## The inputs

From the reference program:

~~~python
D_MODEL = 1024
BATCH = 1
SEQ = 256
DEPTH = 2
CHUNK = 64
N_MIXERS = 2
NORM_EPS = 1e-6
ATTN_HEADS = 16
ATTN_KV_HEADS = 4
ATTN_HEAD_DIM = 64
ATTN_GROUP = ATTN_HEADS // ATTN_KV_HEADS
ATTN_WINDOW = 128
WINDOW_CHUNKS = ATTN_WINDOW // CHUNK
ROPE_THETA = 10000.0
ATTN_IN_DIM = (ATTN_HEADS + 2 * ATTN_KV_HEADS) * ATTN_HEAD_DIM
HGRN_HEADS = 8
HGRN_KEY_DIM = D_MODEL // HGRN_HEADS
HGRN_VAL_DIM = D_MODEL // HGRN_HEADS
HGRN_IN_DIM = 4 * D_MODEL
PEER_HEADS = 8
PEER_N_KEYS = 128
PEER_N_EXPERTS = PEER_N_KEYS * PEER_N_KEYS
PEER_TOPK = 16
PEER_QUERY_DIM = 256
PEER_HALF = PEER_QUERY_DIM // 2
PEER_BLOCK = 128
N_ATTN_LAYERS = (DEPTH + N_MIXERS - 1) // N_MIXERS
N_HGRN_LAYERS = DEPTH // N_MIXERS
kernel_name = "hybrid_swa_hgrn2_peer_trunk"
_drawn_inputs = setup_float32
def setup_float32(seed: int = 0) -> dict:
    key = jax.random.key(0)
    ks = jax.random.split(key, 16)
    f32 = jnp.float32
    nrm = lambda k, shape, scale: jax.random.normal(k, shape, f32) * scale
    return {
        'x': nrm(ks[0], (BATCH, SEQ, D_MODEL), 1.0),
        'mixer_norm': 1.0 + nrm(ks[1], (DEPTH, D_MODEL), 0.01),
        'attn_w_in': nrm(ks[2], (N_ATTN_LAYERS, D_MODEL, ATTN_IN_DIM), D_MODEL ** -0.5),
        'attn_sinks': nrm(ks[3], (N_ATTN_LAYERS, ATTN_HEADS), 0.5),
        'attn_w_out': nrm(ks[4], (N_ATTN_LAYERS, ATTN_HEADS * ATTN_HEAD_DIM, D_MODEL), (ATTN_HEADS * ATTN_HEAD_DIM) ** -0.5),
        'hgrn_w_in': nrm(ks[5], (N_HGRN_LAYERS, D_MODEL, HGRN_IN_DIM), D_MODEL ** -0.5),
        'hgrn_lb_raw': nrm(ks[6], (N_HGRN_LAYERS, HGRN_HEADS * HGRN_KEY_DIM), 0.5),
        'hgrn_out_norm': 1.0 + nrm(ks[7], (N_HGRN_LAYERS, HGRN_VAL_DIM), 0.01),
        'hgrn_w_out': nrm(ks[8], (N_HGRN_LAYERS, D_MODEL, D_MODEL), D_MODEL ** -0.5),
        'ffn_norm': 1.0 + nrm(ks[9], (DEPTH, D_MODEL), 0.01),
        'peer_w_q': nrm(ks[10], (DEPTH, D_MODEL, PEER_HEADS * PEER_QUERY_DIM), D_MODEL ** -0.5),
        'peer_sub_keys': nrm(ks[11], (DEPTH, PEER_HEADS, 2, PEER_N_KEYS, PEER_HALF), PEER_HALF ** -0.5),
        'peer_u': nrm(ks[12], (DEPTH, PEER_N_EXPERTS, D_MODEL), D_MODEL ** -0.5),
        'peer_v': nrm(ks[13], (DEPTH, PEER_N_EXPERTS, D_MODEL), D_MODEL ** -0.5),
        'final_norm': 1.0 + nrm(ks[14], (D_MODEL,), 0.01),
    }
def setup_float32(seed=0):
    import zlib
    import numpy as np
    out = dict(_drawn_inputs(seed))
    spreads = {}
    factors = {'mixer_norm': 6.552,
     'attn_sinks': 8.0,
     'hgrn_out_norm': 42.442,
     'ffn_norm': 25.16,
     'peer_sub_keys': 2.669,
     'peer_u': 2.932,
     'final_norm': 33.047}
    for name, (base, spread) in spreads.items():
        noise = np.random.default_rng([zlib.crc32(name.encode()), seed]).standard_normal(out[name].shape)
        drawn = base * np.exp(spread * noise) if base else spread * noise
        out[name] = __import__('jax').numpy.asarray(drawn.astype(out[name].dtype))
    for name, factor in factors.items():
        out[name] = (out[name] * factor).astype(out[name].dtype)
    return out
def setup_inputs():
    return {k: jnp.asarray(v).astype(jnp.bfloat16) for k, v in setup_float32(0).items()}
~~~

• _EXERCISE BRIEF_
Copy each line above where "asarray" appears.

• _EXERCISE RESPONSE_
        out[name] = __import__('jax').numpy.asarray(drawn.astype(out[name].dtype))
    return {k: jnp.asarray(v).astype(jnp.bfloat16) for k, v in setup_float32(0).items()}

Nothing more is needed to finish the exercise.